### What is needed
Please write out every record below exactly as it stands.

### Provided data
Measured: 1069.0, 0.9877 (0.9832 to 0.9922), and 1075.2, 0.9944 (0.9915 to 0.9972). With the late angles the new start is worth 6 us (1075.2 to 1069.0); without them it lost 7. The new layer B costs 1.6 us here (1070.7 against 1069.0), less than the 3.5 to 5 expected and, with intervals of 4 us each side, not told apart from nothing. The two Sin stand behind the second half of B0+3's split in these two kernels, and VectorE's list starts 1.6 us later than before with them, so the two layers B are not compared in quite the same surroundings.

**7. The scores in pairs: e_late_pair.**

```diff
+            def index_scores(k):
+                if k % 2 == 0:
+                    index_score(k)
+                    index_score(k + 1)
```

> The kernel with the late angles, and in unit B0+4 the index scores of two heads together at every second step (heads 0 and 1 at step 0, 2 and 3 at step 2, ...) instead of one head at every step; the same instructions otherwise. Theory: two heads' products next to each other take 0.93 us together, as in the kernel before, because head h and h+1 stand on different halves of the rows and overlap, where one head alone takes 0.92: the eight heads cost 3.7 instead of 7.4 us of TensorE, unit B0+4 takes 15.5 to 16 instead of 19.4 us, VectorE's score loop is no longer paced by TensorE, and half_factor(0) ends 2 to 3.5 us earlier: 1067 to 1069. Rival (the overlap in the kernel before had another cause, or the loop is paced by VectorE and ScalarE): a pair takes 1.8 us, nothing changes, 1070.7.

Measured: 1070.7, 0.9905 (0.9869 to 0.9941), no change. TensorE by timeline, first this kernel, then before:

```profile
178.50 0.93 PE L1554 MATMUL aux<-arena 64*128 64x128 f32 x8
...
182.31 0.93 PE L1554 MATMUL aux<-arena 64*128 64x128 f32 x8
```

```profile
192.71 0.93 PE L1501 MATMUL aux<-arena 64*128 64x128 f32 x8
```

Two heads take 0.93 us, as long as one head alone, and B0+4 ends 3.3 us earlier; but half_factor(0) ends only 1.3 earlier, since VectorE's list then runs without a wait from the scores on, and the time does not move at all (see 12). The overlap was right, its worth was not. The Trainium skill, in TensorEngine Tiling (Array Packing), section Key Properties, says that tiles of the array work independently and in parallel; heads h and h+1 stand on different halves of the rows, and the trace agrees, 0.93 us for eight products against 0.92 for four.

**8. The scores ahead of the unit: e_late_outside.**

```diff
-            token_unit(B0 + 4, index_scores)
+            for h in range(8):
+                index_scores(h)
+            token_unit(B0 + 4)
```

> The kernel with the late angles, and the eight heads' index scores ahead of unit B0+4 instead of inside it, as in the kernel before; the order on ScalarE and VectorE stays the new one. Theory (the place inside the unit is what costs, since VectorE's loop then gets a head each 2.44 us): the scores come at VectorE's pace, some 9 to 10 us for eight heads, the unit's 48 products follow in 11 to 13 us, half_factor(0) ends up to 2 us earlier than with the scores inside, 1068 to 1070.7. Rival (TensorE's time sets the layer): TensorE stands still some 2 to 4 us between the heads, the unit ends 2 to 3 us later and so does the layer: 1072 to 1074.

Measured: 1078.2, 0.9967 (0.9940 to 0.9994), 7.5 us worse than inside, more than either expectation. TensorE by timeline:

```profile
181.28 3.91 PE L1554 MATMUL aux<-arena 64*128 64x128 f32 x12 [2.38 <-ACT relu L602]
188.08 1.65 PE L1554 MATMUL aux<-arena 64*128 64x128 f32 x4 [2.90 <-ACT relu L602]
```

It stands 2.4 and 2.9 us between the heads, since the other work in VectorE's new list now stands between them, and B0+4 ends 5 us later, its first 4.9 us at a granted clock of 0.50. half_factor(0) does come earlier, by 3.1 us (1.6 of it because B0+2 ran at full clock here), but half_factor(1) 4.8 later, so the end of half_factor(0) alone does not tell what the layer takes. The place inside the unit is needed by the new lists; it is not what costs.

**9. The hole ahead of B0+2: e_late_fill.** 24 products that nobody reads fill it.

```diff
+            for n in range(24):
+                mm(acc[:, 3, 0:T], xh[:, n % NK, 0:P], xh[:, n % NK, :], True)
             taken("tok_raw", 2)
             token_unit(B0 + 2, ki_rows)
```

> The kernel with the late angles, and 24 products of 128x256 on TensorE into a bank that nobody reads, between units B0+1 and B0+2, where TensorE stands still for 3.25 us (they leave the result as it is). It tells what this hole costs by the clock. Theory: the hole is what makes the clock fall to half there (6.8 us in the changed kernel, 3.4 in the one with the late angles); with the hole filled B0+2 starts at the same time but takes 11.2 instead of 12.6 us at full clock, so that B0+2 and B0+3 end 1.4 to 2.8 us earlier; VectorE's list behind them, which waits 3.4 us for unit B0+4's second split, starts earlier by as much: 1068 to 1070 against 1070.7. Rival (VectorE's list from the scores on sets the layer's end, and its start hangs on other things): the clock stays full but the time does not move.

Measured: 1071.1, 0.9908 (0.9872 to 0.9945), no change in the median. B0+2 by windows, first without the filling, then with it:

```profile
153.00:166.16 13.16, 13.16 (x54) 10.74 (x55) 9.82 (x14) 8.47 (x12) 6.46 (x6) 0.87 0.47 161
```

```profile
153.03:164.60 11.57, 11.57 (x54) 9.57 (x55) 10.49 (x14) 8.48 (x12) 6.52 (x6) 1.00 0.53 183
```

### Solution
Measured: 1069.0, 0.9877 (0.9832 to 0.9922), and 1075.2, 0.9944 (0.9915 to 0.9972). With the late angles the new start is worth 6 us (1075.2 to 1069.0); without them it lost 7. The new layer B costs 1.6 us here (1070.7 against 1069.0), less than the 3.5 to 5 expected and, with intervals of 4 us each side, not told apart from nothing. The two Sin stand behind the second half of B0+3's split in these two kernels, and VectorE's list starts 1.6 us later than before with them, so the two layers B are not compared in quite the same surroundings.

**7. The scores in pairs: e_late_pair.**

```diff
+            def index_scores(k):
+                if k % 2 == 0:
+                    index_score(k)
+                    index_score(k + 1)
```

> The kernel with the late angles, and in unit B0+4 the index scores of two heads together at every second step (heads 0 and 1 at step 0, 2 and 3 at step 2, ...) instead of one head at every step; the same instructions otherwise. Theory: two heads' products next to each other take 0.93 us together, as in the kernel before, because head h and h+1 stand on different halves of the rows and overlap, where one head alone takes 0.92: the eight heads cost 3.7 instead of 7.4 us of TensorE, unit B0+4 takes 15.5 to 16 instead of 19.4 us, VectorE's score loop is no longer paced by TensorE, and half_factor(0) ends 2 to 3.5 us earlier: 1067 to 1069. Rival (the overlap in the kernel before had another cause, or the loop is paced by VectorE and ScalarE): a pair takes 1.8 us, nothing changes, 1070.7.

Measured: 1070.7, 0.9905 (0.9869 to 0.9941), no change. TensorE by timeline, first this kernel, then before:

```profile
178.50 0.93 PE L1554 MATMUL aux<-arena 64*128 64x128 f32 x8
...
182.31 0.93 PE L1554 MATMUL aux<-arena 64*128 64x128 f32 x8
```

```profile
192.71 0.93 PE L1501 MATMUL aux<-arena 64*128 64x128 f32 x8
```

Two heads take 0.93 us, as long as one head alone, and B0+4 ends 3.3 us earlier; but half_factor(0) ends only 1.3 earlier, since VectorE's list then runs without a wait from the scores on, and the time does not move at all (see 12). The overlap was right, its worth was not. The Trainium skill, in TensorEngine Tiling (Array Packing), section Key Properties, says that tiles of the array work independently and in parallel; heads h and h+1 stand on different halves of the rows, and the trace agrees, 0.93 us for eight products against 0.92 for four.

**8. The scores ahead of the unit: e_late_outside.**

```diff
-            token_unit(B0 + 4, index_scores)
+            for h in range(8):
+                index_scores(h)
+            token_unit(B0 + 4)
```

> The kernel with the late angles, and the eight heads' index scores ahead of unit B0+4 instead of inside it, as in the kernel before; the order on ScalarE and VectorE stays the new one. Theory (the place inside the unit is what costs, since VectorE's loop then gets a head each 2.44 us): the scores come at VectorE's pace, some 9 to 10 us for eight heads, the unit's 48 products follow in 11 to 13 us, half_factor(0) ends up to 2 us earlier than with the scores inside, 1068 to 1070.7. Rival (TensorE's time sets the layer): TensorE stands still some 2 to 4 us between the heads, the unit ends 2 to 3 us later and so does the layer: 1072 to 1074.

Measured: 1078.2, 0.9967 (0.9940 to 0.9994), 7.5 us worse than inside, more than either expectation. TensorE by timeline:

```profile
181.28 3.91 PE L1554 MATMUL aux<-arena 64*128 64x128 f32 x12 [2.38 <-ACT relu L602]
188.08 1.65 PE L1554 MATMUL aux<-arena 64*128 64x128 f32 x4 [2.90 <-ACT relu L602]
```

It stands 2.4 and 2.9 us between the heads, since the other work in VectorE's new list now stands between them, and B0+4 ends 5 us later, its first 4.9 us at a granted clock of 0.50. half_factor(0) does come earlier, by 3.1 us (1.6 of it because B0+2 ran at full clock here), but half_factor(1) 4.8 later, so the end of half_factor(0) alone does not tell what the layer takes. The place inside the unit is needed by the new lists; it is not what costs.

**9. The hole ahead of B0+2: e_late_fill.** 24 products that nobody reads fill it.

```diff
+            for n in range(24):
+                mm(acc[:, 3, 0:T], xh[:, n % NK, 0:P], xh[:, n % NK, :], True)
             taken("tok_raw", 2)
             token_unit(B0 + 2, ki_rows)
```

> The kernel with the late angles, and 24 products of 128x256 on TensorE into a bank that nobody reads, between units B0+1 and B0+2, where TensorE stands still for 3.25 us (they leave the result as it is). It tells what this hole costs by the clock. Theory: the hole is what makes the clock fall to half there (6.8 us in the changed kernel, 3.4 in the one with the late angles); with the hole filled B0+2 starts at the same time but takes 11.2 instead of 12.6 us at full clock, so that B0+2 and B0+3 end 1.4 to 2.8 us earlier; VectorE's list behind them, which waits 3.4 us for unit B0+4's second split, starts earlier by as much: 1068 to 1070 against 1070.7. Rival (VectorE's list from the scores on sets the layer's end, and its start hangs on other things): the clock stays full but the time does not move.

Measured: 1071.1, 0.9908 (0.9872 to 0.9945), no change in the median. B0+2 by windows, first without the filling, then with it:

```profile
153.00:166.16 13.16, 13.16 (x54) 10.74 (x55) 9.82 (x14) 8.47 (x12) 6.46 (x6) 0.87 0.47 161
```

```profile
153.03:164.60 11.57, 11.57 (x54) 9.57 (x55) 10.49 (x14) 8.48 (x12) 6.52 (x6) 1.00 0.53 183
```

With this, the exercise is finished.